#### [Requirement]
Please print the entries below exactly, from the line with "13. Weighing. Shapes, counts, scaling" through the line with "WRITE(an) without proper", including both of those lines and leaving out all others.

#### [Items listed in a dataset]
------------------------------

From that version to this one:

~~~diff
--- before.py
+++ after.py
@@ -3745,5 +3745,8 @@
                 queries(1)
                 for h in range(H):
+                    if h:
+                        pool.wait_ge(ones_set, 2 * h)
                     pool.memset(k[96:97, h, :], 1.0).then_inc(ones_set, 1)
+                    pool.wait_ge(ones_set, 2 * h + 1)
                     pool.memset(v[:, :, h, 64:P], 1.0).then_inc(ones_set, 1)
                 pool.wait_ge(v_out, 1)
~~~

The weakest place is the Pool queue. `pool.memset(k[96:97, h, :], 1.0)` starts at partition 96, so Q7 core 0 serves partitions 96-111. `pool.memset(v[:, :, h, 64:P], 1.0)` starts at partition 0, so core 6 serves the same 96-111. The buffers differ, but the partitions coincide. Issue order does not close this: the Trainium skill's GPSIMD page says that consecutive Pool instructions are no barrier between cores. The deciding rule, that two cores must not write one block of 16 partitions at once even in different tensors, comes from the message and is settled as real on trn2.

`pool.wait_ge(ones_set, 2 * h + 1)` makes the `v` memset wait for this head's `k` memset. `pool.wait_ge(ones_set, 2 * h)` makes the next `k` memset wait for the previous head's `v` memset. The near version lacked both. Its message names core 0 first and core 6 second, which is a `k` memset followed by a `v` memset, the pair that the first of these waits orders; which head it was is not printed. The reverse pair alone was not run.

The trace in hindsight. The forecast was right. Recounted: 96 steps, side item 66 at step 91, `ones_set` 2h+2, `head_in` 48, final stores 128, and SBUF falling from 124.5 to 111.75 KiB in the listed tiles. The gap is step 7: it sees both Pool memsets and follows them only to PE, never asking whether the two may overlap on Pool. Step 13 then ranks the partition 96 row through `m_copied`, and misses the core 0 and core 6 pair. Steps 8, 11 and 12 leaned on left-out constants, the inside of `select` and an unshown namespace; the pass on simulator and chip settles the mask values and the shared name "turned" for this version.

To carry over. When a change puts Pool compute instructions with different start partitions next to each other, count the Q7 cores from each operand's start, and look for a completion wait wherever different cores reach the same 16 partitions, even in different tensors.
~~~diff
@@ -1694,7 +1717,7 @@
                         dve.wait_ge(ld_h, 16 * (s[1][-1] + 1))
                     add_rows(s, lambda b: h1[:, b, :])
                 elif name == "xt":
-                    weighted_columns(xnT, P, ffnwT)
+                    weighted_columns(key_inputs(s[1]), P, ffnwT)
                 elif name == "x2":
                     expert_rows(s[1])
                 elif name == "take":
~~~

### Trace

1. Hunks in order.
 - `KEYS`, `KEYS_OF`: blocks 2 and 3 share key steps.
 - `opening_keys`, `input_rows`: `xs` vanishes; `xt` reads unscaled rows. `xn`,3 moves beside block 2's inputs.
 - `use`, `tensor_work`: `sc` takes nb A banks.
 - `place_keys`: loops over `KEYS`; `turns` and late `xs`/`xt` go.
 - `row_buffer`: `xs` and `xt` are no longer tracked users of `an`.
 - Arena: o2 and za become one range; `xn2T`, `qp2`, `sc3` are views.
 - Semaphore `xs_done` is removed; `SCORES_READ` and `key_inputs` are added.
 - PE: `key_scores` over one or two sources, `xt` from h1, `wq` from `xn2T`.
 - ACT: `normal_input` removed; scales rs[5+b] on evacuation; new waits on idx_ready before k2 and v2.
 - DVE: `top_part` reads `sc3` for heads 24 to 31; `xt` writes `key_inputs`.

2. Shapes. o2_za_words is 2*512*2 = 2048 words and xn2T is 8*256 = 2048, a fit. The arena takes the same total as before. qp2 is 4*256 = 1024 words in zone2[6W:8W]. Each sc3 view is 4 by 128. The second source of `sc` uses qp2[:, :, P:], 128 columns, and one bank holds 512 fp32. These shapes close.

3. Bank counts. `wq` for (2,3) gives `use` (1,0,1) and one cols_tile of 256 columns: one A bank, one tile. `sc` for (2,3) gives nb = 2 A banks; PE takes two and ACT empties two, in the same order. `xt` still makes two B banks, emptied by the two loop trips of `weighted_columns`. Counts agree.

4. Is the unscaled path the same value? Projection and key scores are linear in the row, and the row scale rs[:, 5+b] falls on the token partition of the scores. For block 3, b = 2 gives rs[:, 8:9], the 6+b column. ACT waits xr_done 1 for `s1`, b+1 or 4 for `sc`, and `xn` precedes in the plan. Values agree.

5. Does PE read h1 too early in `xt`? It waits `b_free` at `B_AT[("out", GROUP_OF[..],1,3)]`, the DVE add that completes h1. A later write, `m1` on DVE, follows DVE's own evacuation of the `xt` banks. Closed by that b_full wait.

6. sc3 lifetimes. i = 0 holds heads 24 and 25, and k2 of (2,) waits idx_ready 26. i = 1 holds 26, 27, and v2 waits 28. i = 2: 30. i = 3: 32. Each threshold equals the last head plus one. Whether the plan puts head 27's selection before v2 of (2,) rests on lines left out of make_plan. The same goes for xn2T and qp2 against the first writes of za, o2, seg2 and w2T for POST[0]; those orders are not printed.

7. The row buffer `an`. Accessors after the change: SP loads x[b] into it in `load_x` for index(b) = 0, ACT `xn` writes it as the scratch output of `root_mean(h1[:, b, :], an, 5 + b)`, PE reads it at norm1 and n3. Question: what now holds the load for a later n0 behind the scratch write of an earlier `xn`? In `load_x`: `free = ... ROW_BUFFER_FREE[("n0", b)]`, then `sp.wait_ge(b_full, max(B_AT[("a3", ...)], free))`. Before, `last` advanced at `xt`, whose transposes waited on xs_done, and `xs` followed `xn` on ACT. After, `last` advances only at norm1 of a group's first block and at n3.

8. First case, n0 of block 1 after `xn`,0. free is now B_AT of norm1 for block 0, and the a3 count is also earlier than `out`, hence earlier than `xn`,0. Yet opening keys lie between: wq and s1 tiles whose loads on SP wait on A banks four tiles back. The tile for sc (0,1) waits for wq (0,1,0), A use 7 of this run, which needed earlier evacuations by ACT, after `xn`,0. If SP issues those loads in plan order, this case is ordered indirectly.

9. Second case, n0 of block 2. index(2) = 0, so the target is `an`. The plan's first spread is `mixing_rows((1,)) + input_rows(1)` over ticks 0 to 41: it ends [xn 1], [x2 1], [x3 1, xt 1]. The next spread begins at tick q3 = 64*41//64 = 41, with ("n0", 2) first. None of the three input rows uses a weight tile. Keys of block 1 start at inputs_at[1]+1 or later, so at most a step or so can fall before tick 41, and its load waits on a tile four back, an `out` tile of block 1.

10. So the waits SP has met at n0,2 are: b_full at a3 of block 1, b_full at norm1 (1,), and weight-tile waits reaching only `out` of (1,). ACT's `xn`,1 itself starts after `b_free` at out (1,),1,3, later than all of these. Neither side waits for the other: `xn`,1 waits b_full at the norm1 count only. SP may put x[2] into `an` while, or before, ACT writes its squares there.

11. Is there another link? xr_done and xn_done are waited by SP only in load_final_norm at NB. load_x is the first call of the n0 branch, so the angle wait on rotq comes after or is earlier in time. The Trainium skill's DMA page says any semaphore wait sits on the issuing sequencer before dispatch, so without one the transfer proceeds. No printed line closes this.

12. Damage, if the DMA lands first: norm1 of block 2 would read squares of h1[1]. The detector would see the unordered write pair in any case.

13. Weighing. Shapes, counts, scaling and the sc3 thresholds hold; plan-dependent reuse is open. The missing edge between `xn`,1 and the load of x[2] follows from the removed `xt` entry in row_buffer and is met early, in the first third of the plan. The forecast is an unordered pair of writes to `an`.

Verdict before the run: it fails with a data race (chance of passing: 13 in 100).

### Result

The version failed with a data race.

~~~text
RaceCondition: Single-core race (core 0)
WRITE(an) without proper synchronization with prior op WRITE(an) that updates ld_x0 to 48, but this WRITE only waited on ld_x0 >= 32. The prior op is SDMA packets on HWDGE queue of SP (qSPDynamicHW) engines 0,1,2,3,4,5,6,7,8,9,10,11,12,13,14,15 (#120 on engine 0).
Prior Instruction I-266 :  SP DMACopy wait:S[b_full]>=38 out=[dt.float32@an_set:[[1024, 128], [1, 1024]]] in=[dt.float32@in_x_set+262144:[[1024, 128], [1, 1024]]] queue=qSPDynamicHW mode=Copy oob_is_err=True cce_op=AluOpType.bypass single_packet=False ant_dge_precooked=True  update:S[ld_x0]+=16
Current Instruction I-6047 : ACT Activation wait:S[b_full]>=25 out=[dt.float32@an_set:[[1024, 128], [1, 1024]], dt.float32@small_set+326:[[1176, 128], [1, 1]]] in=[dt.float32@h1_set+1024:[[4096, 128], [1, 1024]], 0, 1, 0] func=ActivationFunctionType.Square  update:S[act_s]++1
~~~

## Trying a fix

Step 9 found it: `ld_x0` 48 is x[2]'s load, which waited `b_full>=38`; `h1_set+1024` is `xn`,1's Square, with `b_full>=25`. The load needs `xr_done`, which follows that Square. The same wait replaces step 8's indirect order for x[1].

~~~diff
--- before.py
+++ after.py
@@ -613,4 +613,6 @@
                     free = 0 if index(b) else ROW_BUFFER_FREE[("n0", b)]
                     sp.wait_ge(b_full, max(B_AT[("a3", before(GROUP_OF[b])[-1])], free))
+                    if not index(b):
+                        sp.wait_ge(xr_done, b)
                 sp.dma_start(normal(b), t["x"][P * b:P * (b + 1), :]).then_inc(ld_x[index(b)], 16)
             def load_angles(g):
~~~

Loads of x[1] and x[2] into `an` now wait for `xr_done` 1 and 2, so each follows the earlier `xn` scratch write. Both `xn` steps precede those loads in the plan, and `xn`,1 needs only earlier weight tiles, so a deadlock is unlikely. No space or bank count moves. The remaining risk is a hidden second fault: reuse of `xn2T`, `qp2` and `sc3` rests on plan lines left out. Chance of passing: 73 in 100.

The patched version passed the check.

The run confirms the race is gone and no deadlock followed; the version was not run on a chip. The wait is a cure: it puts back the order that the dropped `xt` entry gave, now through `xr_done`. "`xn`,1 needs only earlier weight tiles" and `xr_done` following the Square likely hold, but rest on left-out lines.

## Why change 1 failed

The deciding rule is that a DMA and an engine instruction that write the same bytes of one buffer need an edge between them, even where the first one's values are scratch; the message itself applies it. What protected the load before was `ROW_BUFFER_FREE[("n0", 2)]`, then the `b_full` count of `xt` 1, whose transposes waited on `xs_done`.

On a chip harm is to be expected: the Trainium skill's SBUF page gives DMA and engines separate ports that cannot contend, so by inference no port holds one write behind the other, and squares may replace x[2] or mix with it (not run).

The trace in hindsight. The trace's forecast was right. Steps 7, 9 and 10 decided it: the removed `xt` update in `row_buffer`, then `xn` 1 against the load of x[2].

------------------------------

#### [Result of this exercise]
13. Weighing. Shapes, counts, scaling and the sc3 thresholds hold; plan-dependent reuse is open. The missing edge between `xn`,1 and the load of x[2] follows from the removed `xt` entry in row_buffer and is met early, in the first third of the plan. The forecast is an unordered pair of writes to `an`.

Verdict before the run: it fails with a data race (chance of passing: 13 in 100).

### Result

The version failed with a data race.

~~~text
RaceCondition: Single-core race (core 0)
WRITE(an) without proper synchronization with prior op WRITE(an) that updates ld_x0 to 48, but this WRITE only waited on ld_x0 >= 32. The prior op is SDMA packets on HWDGE queue of SP (qSPDynamicHW) engines 0,1,2,3,4,5,6,7,8,9,10,11,12,13,14,15 (#120 on engine 0).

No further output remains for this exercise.